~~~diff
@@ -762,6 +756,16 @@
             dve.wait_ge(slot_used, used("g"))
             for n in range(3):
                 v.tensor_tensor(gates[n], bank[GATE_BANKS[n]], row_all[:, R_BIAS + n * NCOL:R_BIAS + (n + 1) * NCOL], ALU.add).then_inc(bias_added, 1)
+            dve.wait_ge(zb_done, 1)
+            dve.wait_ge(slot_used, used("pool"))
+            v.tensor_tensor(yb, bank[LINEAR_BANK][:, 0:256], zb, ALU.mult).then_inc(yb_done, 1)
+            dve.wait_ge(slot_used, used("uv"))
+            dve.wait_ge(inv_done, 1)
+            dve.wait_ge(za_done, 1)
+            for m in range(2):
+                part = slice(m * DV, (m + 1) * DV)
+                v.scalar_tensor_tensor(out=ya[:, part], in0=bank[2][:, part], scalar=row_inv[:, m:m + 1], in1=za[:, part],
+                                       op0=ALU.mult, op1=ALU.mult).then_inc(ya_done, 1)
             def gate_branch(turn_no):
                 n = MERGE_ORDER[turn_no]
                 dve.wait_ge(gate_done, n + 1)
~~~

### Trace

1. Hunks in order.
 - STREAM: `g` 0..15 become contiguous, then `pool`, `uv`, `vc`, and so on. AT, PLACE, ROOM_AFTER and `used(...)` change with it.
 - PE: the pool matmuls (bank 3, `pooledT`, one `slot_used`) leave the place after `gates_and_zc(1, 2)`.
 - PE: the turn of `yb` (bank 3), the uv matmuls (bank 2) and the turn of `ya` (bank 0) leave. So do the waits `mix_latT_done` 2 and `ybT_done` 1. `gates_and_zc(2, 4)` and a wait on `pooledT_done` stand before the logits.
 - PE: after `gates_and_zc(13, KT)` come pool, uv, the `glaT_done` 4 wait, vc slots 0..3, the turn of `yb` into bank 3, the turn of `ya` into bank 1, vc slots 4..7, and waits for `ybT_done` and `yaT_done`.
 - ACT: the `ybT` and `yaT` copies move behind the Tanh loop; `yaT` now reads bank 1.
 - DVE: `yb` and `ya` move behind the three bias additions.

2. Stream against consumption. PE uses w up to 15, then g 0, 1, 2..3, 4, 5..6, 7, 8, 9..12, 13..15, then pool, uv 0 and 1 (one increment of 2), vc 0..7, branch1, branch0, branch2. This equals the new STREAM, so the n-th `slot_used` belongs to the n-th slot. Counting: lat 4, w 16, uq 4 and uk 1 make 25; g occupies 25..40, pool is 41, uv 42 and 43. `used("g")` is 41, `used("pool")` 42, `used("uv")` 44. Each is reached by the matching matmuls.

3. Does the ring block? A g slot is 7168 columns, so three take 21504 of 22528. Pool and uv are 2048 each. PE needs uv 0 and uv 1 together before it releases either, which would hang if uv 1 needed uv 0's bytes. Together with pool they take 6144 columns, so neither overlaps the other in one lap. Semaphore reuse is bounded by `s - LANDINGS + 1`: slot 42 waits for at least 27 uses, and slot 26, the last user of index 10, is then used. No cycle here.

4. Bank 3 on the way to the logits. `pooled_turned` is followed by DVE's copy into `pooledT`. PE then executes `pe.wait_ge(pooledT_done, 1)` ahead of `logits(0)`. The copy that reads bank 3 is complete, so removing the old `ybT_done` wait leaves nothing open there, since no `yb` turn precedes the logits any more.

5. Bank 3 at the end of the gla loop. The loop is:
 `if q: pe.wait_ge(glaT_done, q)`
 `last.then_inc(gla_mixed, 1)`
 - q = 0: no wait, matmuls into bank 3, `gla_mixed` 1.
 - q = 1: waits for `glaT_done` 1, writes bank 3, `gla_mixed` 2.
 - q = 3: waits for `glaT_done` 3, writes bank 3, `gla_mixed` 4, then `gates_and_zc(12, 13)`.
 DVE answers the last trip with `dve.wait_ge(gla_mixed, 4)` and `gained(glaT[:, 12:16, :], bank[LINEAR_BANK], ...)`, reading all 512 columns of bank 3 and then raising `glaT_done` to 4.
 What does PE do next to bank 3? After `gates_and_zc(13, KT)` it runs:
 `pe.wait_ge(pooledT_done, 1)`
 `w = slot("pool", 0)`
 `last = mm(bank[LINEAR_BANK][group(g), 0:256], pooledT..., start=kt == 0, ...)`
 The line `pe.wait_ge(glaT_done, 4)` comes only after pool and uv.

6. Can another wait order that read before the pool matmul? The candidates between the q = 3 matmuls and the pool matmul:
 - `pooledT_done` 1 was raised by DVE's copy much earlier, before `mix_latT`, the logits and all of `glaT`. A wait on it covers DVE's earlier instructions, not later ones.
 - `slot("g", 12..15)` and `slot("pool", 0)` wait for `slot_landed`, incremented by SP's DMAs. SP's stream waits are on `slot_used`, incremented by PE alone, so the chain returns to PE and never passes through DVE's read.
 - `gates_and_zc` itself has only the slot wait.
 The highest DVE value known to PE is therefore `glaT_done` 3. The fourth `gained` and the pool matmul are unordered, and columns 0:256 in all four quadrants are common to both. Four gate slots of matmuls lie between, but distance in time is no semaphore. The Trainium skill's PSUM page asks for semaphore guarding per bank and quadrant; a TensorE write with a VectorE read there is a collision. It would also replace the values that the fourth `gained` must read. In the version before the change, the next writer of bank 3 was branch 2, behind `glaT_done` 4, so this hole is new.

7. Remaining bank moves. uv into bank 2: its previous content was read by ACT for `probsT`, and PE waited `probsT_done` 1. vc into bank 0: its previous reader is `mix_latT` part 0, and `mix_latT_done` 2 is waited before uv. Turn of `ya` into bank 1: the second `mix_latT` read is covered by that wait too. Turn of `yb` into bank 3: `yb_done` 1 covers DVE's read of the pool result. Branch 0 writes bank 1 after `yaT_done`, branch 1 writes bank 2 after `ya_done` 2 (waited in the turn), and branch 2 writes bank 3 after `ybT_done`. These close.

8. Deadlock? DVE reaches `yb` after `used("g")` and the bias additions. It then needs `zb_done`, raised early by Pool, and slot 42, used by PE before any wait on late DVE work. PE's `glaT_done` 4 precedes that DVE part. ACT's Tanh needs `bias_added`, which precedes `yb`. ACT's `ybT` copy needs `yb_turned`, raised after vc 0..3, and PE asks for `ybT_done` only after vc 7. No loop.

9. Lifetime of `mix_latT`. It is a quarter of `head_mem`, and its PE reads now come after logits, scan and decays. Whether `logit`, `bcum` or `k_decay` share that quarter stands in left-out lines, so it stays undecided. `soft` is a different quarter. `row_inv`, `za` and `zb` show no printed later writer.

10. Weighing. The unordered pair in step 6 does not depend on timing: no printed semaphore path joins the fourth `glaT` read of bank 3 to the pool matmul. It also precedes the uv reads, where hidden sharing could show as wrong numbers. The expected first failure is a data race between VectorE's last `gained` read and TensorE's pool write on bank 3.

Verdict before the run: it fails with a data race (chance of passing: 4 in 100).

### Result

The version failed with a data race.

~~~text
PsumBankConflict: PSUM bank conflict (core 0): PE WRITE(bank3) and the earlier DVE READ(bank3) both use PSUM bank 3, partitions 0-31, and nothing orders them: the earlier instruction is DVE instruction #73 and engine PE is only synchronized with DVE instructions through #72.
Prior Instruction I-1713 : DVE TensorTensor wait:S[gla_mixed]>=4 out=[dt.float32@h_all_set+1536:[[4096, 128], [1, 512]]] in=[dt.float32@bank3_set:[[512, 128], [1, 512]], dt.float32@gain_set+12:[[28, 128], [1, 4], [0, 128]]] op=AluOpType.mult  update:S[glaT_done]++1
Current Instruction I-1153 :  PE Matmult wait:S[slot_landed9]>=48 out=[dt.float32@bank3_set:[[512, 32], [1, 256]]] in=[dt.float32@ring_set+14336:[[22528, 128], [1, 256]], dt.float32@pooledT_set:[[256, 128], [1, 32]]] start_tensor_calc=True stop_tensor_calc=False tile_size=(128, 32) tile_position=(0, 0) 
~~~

┄┄┄┄┄┄

WHAT YOU HAVE TO DO: Take the records above and return, word for word, only the lines that fall from the line with "- PE: the pool" to the line with "three bias additions.", both of them included.

ANSWER:
 - PE: the pool matmuls (bank 3, `pooledT`, one `slot_used`) leave the place after `gates_and_zc(1, 2)`.
 - PE: the turn of `yb` (bank 3), the uv matmuls (bank 2) and the turn of `ya` (bank 0) leave. So do the waits `mix_latT_done` 2 and `ybT_done` 1. `gates_and_zc(2, 4)` and a wait on `pooledT_done` stand before the logits.
 - PE: after `gates_and_zc(13, KT)` come pool, uv, the `glaT_done` 4 wait, vc slots 0..3, the turn of `yb` into bank 3, the turn of `ya` into bank 1, vc slots 4..7, and waits for `ybT_done` and `yaT_done`.
 - ACT: the `ybT` and `yaT` copies move behind the Tanh loop; `yaT` now reads bank 1.
 - DVE: `yb` and `ya` move behind the three bias additions.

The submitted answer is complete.